### PROVIDED ENTRIES
---

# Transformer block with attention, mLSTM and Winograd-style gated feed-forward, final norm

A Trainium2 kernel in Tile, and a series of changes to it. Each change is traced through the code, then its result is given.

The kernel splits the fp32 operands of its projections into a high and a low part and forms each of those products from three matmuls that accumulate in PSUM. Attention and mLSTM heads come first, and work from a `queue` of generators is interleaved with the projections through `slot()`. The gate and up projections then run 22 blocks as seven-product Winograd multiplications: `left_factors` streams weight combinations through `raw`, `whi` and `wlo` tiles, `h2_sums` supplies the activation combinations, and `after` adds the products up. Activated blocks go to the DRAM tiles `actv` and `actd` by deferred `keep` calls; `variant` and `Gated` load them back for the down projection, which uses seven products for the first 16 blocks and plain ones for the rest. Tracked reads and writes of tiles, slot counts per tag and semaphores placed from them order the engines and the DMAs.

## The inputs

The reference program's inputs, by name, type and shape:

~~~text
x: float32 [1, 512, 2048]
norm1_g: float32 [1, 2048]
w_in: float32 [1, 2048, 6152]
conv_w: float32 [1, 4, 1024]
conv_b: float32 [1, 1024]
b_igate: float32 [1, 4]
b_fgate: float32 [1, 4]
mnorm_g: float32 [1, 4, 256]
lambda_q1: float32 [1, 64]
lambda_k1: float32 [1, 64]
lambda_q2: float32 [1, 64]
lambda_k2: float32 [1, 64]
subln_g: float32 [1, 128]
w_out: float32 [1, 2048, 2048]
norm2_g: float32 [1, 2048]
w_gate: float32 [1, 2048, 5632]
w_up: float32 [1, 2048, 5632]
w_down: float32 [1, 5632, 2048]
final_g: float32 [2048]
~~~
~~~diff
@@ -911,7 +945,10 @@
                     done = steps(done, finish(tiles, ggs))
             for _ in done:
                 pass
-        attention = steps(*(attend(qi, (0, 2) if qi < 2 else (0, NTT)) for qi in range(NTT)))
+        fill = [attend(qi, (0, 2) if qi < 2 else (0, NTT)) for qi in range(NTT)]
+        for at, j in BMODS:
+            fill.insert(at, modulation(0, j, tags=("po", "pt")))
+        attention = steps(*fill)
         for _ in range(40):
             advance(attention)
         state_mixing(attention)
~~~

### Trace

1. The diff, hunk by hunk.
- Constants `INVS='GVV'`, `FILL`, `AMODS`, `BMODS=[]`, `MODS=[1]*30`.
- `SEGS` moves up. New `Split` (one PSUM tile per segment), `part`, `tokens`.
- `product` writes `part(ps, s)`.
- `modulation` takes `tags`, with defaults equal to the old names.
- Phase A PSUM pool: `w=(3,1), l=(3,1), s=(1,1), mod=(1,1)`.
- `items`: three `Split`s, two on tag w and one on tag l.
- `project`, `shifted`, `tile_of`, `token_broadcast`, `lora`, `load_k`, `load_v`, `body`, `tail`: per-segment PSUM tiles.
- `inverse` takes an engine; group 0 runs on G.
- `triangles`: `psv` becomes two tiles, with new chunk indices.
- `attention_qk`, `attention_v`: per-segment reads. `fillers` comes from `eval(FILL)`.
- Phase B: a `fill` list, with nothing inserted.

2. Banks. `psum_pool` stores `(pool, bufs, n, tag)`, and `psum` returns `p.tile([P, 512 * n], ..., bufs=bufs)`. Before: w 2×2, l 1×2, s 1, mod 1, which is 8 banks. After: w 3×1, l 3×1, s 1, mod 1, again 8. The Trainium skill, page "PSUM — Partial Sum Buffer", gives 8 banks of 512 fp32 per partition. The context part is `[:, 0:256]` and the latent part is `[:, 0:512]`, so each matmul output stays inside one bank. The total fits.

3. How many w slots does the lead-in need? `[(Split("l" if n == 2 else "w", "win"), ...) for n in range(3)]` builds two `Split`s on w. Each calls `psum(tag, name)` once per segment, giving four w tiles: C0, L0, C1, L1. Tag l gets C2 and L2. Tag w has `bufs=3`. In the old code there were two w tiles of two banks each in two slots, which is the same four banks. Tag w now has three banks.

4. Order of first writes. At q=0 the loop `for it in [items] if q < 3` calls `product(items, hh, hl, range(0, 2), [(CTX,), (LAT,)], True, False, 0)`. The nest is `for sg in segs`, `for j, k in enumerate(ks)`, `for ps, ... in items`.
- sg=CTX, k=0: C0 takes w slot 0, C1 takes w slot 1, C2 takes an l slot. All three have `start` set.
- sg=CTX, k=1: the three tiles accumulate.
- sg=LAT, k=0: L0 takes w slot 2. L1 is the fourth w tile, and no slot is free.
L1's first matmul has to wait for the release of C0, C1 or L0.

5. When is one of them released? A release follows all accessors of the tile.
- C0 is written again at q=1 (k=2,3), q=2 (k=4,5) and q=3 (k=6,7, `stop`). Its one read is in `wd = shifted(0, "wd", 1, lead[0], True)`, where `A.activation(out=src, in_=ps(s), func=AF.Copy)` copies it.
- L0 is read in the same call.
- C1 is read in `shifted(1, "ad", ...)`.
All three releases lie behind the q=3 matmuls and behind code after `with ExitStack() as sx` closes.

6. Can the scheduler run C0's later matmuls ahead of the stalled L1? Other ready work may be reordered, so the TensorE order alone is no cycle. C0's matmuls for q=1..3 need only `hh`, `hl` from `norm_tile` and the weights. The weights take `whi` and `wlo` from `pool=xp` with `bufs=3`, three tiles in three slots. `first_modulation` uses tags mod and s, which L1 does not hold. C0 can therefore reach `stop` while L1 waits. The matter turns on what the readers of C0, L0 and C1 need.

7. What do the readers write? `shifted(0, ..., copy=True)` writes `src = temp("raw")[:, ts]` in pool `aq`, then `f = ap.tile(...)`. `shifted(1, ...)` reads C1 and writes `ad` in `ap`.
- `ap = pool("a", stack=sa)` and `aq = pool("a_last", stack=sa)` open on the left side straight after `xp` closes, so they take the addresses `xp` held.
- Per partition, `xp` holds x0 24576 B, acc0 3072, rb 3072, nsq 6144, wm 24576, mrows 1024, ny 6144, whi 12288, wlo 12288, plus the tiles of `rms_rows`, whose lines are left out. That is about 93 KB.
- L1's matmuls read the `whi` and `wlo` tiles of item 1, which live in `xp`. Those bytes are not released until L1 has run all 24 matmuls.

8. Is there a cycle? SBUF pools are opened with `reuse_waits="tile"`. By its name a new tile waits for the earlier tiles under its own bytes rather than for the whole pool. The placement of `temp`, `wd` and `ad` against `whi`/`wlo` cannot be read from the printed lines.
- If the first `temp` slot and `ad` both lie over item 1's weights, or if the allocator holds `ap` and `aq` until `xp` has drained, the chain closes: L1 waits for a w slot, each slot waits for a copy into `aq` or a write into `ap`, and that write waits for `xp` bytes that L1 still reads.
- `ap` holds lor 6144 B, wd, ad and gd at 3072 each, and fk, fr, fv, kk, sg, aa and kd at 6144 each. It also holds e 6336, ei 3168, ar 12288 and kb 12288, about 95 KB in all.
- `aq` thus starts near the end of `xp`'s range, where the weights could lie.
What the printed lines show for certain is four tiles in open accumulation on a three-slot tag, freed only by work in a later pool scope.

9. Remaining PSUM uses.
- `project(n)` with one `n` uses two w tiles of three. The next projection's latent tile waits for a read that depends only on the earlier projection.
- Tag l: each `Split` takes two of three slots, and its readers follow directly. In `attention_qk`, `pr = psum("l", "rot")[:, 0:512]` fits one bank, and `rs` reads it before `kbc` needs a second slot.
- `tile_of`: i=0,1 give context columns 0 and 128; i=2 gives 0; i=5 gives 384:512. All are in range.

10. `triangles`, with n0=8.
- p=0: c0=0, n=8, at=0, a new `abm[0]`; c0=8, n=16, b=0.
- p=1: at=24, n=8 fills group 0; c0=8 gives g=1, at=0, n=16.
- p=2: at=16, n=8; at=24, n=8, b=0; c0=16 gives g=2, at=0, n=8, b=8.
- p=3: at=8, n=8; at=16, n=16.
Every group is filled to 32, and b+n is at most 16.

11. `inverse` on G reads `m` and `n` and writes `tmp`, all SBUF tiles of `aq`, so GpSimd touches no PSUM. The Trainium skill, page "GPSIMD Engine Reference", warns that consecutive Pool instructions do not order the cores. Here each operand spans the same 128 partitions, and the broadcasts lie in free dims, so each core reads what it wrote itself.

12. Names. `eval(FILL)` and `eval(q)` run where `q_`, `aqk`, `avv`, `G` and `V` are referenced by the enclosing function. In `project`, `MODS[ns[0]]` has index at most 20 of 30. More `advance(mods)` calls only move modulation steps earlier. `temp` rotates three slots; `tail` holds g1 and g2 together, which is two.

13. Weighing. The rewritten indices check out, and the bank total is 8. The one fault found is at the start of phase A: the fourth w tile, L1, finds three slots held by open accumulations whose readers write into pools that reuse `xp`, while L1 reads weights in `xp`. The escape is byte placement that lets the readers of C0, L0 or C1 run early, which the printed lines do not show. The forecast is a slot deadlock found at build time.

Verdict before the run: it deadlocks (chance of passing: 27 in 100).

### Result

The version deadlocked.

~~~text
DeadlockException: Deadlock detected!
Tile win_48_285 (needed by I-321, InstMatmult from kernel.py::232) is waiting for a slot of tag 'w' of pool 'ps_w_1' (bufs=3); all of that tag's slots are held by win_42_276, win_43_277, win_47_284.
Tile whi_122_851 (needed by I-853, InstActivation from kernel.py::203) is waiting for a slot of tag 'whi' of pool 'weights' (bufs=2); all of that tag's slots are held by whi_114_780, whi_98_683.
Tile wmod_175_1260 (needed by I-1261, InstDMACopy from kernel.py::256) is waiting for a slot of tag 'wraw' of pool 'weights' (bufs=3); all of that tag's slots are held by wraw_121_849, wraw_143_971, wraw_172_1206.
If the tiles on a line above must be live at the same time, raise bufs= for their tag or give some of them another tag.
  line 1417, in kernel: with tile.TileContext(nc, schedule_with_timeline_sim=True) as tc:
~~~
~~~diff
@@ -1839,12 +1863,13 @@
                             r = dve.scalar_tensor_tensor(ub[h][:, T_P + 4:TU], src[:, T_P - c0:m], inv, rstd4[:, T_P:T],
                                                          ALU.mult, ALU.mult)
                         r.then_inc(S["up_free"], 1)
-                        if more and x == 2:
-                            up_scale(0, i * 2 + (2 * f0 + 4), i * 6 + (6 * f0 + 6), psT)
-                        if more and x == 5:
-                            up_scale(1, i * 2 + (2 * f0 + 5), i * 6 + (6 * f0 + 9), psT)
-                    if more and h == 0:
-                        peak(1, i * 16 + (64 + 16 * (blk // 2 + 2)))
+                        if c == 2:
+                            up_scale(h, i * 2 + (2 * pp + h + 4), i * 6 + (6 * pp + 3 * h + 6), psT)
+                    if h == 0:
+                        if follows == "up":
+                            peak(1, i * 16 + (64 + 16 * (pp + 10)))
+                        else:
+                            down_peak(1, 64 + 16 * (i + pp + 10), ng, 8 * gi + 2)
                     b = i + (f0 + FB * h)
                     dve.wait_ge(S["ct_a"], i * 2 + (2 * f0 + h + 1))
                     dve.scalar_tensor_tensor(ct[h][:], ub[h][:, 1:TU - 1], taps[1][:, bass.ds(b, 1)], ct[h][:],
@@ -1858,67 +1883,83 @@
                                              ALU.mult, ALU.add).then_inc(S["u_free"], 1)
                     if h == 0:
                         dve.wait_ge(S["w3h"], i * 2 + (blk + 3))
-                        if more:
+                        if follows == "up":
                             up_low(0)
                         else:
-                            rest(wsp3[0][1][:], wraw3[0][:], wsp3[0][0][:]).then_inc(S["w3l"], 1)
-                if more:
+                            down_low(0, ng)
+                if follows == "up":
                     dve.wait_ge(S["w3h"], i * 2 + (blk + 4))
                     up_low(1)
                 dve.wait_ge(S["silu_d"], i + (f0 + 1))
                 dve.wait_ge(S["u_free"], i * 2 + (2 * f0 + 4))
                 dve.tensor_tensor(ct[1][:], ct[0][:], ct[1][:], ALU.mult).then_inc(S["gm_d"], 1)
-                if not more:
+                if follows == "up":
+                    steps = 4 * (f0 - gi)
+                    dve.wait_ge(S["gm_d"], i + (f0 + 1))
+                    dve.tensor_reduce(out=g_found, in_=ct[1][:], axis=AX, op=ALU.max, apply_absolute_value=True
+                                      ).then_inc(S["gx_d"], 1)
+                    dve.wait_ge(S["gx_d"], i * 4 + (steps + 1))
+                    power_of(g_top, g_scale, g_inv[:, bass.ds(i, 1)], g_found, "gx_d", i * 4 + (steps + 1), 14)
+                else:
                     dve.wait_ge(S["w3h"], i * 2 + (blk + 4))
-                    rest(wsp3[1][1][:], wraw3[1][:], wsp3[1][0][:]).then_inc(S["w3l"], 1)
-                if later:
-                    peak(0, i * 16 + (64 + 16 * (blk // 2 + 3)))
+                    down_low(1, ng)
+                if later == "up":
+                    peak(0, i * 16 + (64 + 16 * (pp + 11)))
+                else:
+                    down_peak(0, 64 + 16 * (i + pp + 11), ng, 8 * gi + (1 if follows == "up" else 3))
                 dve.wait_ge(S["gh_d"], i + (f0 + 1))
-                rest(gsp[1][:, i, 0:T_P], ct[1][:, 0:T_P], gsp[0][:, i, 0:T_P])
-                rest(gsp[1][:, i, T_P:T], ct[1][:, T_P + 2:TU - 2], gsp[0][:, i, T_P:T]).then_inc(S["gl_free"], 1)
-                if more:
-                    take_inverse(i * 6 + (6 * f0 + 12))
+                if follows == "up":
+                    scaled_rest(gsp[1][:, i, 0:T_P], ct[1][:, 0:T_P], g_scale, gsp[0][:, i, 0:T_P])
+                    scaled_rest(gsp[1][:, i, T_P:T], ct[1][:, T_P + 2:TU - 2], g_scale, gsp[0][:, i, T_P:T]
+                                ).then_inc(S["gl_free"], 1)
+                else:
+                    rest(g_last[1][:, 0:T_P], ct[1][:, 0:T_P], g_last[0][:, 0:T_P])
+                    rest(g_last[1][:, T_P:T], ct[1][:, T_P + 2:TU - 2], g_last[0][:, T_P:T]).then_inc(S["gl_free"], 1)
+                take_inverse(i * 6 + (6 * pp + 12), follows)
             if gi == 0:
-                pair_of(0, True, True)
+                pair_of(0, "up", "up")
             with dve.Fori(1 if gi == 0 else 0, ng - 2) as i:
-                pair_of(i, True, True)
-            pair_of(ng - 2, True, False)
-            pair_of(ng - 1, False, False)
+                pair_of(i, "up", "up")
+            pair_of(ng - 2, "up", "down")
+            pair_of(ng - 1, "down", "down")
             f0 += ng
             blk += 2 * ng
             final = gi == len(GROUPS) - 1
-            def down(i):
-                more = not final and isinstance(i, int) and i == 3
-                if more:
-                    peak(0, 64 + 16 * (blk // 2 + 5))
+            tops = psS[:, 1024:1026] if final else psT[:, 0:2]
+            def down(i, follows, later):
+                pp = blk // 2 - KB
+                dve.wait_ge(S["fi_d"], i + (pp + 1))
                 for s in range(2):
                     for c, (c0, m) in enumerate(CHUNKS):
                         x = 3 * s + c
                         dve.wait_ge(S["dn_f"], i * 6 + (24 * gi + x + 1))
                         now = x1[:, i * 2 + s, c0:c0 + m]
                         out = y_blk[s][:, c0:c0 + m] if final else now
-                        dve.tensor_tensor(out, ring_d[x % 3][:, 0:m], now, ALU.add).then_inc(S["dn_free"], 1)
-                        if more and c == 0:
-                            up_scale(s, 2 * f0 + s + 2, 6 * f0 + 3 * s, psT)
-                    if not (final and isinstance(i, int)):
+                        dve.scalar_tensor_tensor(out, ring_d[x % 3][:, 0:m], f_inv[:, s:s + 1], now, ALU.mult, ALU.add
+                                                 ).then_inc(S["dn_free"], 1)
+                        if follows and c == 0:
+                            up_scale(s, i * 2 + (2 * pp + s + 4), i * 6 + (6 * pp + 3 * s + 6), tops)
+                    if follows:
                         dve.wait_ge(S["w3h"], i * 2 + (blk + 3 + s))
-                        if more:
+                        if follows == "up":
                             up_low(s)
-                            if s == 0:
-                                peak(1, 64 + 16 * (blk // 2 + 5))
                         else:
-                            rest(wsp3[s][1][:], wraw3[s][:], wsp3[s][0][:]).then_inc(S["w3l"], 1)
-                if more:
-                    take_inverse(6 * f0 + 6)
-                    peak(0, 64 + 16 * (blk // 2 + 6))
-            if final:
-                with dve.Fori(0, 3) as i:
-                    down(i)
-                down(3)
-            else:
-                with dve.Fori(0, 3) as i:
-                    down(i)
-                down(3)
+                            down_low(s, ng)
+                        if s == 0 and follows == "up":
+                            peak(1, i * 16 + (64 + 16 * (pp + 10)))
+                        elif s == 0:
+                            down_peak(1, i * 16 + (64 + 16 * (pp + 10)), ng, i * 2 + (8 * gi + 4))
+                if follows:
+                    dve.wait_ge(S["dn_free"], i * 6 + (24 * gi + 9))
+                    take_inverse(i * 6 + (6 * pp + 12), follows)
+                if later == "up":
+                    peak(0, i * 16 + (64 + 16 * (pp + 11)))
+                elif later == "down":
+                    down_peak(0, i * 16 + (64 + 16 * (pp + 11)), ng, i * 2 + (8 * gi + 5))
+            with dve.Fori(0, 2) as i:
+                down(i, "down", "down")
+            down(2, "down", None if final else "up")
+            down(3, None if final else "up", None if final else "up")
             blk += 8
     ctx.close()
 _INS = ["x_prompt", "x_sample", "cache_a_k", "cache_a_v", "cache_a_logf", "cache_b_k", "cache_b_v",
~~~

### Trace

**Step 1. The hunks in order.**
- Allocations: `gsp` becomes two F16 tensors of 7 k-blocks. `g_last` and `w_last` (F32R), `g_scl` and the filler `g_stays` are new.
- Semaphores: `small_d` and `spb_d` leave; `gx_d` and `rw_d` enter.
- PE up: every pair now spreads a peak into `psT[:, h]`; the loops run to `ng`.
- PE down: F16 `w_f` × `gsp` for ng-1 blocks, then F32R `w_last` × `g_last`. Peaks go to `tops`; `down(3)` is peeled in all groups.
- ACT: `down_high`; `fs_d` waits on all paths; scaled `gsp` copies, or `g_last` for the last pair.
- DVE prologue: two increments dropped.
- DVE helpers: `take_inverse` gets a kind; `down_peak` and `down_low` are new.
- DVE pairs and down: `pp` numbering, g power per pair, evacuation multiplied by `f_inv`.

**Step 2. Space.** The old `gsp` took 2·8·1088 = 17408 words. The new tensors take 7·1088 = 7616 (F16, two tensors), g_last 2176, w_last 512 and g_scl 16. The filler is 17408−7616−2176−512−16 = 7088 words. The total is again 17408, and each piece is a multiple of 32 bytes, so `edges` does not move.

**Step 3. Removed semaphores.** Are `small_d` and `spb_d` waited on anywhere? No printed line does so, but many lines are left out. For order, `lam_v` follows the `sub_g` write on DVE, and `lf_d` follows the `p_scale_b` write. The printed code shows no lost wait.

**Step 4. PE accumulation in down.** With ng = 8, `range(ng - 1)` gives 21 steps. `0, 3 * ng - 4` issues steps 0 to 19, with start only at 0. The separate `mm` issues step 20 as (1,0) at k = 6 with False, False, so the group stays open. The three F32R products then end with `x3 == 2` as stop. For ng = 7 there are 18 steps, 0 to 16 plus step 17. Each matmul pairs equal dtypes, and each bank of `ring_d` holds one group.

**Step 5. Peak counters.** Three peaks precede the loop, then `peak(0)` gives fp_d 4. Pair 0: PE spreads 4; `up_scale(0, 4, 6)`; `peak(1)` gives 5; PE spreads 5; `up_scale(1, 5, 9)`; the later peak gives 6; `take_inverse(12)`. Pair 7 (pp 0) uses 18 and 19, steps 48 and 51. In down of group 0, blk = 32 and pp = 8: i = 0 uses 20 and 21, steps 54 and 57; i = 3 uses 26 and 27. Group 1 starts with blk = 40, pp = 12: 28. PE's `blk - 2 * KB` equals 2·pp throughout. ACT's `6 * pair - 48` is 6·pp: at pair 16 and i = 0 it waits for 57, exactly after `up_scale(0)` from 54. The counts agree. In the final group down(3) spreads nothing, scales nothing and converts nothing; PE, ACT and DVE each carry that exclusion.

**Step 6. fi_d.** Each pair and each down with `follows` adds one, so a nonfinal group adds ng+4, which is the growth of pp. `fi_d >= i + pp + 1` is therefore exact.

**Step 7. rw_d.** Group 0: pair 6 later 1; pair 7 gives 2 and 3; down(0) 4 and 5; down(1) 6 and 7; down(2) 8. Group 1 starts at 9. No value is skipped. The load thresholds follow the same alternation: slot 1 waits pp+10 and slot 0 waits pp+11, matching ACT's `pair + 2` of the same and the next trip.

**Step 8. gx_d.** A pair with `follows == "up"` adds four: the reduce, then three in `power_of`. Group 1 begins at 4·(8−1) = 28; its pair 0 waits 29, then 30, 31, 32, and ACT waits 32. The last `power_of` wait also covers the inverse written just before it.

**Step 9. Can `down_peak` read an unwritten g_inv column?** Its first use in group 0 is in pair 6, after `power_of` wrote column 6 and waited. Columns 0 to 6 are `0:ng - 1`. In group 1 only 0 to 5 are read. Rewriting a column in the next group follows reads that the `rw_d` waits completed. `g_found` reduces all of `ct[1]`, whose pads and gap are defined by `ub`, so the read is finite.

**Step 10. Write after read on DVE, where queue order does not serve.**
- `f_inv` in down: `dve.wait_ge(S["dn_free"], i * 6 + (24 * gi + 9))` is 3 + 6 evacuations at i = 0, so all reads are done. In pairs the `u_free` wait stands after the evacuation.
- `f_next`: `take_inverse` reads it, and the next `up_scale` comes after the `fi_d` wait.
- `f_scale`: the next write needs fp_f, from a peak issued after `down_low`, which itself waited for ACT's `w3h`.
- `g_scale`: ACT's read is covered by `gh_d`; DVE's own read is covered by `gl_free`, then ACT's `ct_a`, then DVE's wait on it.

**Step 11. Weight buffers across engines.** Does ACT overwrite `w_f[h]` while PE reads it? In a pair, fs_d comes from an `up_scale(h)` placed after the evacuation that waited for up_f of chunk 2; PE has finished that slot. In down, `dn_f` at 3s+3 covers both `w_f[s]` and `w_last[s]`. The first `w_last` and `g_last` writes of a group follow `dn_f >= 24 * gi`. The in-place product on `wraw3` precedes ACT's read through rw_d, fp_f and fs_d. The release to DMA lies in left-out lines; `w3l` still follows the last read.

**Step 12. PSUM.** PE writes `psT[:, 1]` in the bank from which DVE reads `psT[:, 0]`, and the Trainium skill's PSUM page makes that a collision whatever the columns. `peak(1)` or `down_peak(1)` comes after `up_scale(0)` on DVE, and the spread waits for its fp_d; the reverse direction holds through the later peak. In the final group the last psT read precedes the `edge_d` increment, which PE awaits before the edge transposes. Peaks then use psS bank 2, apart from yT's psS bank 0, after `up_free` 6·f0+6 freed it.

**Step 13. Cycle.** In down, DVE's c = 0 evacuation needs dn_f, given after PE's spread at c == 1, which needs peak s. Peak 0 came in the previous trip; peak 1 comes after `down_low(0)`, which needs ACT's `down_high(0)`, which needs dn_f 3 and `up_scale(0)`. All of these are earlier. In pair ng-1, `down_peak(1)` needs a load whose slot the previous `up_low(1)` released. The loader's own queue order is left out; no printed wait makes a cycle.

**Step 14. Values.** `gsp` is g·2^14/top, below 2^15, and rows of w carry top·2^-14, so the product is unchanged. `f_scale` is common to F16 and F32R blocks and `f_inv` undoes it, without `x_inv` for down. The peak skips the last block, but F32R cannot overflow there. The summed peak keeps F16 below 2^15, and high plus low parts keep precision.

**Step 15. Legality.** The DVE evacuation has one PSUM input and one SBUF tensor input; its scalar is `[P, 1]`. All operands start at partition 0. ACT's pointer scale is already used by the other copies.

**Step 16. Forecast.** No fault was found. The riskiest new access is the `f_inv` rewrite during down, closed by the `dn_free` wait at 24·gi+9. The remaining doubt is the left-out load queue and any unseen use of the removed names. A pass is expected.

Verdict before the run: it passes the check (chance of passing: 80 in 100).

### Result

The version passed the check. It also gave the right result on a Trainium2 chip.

---

Going through the data above, state how many lines include the word "passing"; only that number is needed.

### RESPONSE BOX
2